WHAT THIS TASK INVOLVES:
In the records below, find each line with "xrows" and copy it.

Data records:
----

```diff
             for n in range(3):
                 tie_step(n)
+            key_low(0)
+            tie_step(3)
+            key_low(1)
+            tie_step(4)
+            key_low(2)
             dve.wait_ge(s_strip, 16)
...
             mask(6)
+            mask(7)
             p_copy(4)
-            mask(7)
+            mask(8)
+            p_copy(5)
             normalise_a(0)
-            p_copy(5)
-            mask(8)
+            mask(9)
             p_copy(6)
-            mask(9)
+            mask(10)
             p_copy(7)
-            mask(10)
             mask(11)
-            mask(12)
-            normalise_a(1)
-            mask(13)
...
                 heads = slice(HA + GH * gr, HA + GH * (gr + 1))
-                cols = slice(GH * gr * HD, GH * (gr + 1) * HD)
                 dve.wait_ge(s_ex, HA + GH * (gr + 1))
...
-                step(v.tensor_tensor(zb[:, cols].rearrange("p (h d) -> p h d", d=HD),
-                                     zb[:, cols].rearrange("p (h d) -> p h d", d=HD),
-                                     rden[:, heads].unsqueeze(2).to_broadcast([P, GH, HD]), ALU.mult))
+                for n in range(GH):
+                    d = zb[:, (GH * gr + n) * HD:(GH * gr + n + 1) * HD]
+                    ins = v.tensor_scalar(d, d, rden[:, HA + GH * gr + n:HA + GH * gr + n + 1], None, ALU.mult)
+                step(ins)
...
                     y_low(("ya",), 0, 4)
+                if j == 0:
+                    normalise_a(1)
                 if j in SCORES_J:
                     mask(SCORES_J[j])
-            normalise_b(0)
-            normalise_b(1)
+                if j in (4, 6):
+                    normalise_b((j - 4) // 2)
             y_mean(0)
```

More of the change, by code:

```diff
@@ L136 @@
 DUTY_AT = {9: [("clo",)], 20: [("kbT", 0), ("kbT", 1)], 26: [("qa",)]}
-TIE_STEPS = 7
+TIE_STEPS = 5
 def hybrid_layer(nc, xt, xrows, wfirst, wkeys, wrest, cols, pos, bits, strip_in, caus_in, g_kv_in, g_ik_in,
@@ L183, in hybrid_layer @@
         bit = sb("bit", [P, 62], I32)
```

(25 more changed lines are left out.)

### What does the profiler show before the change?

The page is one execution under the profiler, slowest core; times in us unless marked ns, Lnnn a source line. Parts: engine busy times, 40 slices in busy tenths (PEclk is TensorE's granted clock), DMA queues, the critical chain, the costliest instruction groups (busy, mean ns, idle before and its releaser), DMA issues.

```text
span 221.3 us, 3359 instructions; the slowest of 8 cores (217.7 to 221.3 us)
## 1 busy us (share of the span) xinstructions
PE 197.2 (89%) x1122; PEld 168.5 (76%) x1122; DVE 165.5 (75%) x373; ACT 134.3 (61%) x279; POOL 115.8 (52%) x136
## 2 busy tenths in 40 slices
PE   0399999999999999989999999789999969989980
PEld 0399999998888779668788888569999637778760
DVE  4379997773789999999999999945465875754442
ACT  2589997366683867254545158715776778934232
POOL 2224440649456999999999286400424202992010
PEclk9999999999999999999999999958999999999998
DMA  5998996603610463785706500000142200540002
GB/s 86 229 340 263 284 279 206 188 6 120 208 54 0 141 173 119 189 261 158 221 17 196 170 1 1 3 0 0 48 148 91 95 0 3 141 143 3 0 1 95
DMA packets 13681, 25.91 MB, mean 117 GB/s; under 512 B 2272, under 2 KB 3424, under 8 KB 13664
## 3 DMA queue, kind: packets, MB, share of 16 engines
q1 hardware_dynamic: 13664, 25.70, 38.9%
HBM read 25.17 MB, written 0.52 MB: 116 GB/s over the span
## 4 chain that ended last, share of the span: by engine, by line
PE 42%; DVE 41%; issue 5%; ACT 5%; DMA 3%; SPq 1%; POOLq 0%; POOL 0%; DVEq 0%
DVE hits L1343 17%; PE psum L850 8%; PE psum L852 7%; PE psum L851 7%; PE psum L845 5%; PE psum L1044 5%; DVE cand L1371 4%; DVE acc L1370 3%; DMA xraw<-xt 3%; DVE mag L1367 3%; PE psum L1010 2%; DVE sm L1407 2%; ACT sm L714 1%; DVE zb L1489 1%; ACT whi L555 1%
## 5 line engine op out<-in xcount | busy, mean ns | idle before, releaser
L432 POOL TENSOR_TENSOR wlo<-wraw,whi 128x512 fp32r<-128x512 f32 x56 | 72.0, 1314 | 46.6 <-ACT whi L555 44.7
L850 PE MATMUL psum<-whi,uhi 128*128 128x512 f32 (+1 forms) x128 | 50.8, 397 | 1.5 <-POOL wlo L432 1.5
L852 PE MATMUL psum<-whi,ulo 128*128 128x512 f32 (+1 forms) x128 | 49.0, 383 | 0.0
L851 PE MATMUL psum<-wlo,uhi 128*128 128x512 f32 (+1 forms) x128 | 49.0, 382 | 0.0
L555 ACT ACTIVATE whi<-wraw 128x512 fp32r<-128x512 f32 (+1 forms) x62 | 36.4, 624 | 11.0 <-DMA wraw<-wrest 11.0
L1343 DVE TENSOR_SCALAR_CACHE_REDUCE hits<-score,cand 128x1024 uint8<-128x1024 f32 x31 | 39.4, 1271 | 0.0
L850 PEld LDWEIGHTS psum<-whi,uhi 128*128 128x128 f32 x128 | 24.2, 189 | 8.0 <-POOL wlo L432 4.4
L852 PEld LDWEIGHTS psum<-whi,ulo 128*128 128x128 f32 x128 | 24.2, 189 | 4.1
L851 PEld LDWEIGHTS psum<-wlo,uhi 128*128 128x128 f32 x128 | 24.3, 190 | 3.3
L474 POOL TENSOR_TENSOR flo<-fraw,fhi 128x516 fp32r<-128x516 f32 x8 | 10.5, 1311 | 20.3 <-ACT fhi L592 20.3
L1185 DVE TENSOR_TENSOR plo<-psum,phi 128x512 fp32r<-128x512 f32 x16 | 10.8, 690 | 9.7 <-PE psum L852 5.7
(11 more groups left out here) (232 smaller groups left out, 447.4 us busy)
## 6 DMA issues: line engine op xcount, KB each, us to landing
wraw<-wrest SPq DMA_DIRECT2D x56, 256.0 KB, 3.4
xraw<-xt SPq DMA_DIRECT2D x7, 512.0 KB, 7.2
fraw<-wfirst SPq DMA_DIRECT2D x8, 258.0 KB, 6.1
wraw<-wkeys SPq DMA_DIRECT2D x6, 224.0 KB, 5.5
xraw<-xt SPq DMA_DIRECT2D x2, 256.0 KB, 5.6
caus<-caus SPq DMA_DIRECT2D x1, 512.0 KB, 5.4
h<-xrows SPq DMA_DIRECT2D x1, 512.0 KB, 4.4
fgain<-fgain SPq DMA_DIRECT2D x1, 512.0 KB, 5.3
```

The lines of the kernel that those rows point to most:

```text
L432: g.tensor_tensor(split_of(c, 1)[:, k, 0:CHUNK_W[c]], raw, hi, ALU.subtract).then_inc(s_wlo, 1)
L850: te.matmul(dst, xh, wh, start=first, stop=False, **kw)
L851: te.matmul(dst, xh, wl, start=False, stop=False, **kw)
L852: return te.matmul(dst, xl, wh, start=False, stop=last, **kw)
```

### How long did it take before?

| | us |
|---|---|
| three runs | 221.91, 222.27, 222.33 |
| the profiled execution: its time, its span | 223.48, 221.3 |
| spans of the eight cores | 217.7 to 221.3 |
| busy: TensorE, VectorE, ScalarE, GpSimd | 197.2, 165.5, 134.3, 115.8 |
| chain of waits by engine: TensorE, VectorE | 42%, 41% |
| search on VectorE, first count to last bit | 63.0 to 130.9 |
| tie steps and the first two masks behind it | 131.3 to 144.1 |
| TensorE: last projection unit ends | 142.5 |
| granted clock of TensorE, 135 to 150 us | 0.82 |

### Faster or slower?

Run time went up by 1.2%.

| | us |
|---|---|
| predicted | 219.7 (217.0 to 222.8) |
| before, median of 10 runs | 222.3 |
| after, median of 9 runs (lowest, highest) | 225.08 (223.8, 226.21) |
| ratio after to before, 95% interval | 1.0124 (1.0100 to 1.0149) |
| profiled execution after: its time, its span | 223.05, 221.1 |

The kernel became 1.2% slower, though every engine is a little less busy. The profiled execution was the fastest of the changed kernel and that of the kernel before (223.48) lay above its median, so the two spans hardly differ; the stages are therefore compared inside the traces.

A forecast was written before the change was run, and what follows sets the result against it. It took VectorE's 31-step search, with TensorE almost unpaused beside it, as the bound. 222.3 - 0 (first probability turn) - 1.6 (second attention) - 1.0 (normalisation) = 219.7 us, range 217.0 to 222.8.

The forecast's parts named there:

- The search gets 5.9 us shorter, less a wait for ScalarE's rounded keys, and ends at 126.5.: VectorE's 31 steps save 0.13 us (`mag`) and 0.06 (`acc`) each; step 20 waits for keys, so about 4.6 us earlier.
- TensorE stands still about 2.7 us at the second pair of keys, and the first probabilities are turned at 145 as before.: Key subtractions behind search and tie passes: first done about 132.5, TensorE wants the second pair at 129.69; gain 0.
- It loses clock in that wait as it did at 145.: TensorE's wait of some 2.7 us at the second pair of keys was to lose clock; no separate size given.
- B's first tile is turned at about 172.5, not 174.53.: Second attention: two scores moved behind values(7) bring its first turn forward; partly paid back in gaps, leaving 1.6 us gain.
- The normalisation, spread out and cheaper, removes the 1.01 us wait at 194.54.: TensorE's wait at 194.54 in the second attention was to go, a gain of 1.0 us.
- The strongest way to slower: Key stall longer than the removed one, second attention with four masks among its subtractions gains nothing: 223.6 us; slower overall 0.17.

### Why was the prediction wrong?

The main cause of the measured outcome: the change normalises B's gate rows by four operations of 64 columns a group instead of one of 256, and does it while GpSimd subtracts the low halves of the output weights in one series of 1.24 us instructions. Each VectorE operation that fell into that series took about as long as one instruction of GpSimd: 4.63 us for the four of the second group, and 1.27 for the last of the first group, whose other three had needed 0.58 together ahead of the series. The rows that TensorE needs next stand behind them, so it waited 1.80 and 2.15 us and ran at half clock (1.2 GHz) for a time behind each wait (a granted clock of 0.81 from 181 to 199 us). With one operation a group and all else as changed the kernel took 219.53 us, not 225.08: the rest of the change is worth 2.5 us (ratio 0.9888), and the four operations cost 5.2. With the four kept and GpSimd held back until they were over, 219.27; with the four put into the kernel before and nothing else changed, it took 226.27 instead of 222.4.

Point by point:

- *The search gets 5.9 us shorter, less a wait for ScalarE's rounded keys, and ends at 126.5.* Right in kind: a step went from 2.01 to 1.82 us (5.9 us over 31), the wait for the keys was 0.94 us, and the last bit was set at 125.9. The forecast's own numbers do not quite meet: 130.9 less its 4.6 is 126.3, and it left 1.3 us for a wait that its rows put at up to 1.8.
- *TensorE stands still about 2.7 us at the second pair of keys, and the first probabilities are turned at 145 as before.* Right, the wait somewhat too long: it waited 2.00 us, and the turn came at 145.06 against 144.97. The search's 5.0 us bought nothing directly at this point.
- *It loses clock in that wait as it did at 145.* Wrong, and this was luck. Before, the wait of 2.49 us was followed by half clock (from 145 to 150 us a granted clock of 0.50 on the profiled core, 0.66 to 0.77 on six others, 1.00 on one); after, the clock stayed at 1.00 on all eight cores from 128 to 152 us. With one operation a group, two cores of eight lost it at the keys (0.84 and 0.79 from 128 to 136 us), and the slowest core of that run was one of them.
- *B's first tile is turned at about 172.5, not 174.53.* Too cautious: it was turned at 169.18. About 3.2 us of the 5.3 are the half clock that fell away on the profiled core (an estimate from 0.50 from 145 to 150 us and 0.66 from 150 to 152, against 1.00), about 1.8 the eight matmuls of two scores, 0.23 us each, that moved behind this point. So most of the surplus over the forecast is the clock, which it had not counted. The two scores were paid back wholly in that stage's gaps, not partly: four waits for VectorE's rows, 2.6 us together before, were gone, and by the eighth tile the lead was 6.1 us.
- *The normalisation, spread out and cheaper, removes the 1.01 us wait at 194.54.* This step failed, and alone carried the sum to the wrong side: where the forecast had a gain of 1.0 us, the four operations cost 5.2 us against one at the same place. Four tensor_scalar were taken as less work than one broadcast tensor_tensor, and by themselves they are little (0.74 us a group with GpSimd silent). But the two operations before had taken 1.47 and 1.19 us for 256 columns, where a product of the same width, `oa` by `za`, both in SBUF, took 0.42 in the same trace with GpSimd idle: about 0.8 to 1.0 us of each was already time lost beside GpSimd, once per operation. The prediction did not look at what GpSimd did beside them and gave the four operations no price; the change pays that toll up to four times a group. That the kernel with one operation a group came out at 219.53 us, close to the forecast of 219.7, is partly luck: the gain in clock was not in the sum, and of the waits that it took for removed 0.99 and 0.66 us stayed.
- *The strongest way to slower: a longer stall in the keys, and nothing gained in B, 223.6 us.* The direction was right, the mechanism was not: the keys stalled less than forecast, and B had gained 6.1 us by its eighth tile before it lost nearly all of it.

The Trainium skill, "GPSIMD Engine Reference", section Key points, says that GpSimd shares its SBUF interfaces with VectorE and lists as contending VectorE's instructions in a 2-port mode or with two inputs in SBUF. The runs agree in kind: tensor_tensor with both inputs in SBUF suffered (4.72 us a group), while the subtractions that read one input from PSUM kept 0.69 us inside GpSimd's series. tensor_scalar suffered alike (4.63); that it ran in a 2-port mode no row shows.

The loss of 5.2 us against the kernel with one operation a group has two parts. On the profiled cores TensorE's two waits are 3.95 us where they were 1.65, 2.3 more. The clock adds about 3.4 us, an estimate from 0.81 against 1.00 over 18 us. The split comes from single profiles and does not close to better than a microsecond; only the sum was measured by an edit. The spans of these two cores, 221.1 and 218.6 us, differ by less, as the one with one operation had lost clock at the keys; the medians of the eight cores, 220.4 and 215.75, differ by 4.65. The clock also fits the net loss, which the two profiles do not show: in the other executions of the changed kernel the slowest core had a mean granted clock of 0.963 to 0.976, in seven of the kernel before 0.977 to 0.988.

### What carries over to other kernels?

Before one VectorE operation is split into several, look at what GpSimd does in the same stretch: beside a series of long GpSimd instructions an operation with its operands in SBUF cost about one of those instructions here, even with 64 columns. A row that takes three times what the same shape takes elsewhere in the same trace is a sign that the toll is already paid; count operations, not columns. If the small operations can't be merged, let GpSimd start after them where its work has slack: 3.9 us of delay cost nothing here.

----

OUTPUT FOR THIS EXERCISE:
 def hybrid_layer(nc, xt, xrows, wfirst, wkeys, wrest, cols, pos, bits, strip_in, caus_in, g_kv_in, g_ik_in,
h<-xrows SPq DMA_DIRECT2D x1, 512.0 KB, 4.4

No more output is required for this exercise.